## DATA SUPPLIED
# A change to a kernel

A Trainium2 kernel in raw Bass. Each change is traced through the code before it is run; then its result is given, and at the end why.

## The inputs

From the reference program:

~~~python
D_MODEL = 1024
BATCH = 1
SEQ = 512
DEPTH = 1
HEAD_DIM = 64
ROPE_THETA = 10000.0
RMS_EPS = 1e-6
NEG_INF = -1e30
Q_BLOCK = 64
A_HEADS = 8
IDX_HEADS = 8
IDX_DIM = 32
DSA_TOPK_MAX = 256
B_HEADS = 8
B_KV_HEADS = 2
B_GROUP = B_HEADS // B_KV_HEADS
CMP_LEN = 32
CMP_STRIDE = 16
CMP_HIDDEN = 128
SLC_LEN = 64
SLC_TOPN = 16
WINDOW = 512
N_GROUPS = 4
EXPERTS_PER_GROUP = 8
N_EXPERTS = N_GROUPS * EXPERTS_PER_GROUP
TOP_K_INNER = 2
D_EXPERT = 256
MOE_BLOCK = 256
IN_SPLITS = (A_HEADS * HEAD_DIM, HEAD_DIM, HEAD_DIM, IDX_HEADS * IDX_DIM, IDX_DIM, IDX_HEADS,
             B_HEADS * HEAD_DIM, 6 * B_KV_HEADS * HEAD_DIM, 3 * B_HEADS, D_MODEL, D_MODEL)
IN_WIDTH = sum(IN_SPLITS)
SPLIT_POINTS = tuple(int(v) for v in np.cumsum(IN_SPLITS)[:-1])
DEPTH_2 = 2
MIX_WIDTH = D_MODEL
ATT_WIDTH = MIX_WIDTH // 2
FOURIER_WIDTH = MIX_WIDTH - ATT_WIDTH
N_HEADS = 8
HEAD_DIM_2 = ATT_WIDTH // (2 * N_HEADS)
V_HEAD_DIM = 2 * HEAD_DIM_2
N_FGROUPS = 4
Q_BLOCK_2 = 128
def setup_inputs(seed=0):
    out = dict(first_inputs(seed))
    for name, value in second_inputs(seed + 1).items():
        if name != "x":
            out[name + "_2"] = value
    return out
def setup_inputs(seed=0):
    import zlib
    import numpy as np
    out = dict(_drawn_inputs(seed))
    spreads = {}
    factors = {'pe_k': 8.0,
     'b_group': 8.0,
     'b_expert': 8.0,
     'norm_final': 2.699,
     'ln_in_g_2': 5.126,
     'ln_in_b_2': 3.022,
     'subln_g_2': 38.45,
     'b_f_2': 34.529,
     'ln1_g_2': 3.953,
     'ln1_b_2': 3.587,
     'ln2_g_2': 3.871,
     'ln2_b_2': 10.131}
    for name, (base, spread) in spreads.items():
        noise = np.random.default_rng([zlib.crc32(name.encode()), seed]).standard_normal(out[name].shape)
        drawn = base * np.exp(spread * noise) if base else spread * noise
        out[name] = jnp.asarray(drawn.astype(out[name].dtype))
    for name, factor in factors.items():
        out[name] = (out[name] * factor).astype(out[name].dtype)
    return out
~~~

## TASK TO CARRY OUT
Copy whichever lines in the listing above hold "base".

## EXERCISE OUTPUT
    for name, (base, spread) in spreads.items():
        drawn = base * np.exp(spread * noise) if base else spread * noise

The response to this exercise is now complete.